===== DATASET ENTRIES

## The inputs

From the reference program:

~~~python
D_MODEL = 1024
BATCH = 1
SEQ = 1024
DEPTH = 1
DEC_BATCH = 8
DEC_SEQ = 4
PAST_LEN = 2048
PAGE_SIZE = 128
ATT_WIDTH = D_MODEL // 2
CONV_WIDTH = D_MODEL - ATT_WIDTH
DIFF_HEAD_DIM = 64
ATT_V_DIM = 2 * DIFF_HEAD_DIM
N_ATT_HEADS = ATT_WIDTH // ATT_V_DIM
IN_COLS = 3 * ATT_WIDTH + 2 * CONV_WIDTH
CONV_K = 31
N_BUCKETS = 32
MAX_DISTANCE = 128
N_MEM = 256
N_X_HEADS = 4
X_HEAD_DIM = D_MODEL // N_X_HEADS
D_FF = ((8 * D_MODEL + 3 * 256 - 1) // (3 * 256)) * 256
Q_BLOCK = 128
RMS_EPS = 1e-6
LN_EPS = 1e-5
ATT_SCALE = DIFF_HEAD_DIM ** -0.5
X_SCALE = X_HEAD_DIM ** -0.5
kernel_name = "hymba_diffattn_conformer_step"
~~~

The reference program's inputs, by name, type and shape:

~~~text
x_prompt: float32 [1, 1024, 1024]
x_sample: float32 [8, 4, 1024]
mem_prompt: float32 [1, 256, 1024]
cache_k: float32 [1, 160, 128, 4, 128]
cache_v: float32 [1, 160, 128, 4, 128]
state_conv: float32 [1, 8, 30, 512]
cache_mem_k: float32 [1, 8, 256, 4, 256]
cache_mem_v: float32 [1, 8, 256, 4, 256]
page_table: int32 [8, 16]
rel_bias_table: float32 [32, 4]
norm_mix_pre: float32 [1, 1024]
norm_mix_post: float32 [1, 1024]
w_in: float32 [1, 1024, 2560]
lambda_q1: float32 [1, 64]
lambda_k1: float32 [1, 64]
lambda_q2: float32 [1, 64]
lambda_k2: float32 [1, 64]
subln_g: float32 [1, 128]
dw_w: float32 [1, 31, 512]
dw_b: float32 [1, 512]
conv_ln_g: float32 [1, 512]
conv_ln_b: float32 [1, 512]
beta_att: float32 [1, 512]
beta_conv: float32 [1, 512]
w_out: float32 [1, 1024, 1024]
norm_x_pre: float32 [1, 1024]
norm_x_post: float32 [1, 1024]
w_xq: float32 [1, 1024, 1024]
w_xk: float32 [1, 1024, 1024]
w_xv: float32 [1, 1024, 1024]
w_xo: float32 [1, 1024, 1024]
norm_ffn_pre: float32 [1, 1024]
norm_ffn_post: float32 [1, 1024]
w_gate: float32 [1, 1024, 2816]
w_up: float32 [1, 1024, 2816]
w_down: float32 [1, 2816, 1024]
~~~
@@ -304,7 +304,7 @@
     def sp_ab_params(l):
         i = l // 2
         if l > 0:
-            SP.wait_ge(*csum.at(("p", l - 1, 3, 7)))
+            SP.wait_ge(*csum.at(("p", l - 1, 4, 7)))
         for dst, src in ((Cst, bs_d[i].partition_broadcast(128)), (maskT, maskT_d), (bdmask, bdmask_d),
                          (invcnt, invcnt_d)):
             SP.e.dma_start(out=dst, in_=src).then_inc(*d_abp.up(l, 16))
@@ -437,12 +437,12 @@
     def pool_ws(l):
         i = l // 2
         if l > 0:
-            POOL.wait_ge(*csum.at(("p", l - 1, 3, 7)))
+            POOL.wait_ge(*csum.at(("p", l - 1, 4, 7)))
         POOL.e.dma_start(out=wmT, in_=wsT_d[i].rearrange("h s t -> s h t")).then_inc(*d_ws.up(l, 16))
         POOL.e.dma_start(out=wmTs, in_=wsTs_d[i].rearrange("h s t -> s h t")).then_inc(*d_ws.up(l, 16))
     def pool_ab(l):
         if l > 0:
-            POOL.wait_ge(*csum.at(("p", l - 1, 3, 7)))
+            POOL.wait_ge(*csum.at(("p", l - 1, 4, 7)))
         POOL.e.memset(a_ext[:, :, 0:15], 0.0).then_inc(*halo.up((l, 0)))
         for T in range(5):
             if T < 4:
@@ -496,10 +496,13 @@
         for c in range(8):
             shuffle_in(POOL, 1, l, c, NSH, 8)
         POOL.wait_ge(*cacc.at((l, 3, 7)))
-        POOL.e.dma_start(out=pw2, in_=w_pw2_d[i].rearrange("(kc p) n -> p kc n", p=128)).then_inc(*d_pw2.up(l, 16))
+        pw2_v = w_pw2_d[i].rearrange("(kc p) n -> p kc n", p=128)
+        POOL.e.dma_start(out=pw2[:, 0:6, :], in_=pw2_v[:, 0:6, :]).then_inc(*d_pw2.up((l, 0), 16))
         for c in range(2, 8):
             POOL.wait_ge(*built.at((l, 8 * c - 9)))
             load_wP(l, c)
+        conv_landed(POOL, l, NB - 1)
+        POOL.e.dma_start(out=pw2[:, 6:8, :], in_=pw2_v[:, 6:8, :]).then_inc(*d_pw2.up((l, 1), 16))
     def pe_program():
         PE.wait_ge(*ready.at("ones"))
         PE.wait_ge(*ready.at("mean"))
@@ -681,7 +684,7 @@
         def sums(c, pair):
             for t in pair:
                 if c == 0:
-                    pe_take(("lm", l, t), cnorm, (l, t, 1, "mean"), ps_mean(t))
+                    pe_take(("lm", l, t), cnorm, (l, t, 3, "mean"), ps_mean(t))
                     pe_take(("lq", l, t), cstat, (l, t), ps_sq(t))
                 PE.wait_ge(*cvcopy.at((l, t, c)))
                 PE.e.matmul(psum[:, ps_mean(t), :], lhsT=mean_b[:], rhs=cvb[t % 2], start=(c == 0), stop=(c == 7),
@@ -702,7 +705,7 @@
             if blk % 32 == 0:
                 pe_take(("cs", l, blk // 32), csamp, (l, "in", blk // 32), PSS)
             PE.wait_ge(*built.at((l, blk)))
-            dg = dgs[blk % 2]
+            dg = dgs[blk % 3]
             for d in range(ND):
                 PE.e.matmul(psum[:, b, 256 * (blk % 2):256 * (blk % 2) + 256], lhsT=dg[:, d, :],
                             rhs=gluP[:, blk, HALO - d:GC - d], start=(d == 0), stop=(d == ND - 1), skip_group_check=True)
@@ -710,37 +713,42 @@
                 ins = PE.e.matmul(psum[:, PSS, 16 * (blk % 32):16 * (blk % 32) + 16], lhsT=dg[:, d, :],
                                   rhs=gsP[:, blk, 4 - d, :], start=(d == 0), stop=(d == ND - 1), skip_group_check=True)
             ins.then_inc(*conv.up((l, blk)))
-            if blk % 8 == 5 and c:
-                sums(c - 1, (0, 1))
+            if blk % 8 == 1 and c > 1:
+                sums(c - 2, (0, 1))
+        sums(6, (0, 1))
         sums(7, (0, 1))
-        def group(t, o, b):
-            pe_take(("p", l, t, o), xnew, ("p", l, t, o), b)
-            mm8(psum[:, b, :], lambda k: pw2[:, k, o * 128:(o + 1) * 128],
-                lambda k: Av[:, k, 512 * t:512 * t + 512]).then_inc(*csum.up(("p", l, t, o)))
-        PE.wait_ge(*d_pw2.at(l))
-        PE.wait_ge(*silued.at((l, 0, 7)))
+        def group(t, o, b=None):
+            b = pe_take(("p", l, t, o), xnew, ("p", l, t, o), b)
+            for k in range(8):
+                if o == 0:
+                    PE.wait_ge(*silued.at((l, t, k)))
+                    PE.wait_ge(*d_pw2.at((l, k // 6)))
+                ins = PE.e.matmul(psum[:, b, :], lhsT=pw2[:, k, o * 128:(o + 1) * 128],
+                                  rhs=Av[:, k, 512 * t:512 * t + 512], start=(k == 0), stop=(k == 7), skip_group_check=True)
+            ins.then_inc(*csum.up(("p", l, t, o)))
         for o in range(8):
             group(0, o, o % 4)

==========

=== WHAT IS REQUIRED ===
Determine how many lines of the records above contain the word "silued", and report only that number.

=== WRITTEN ANSWER ===
2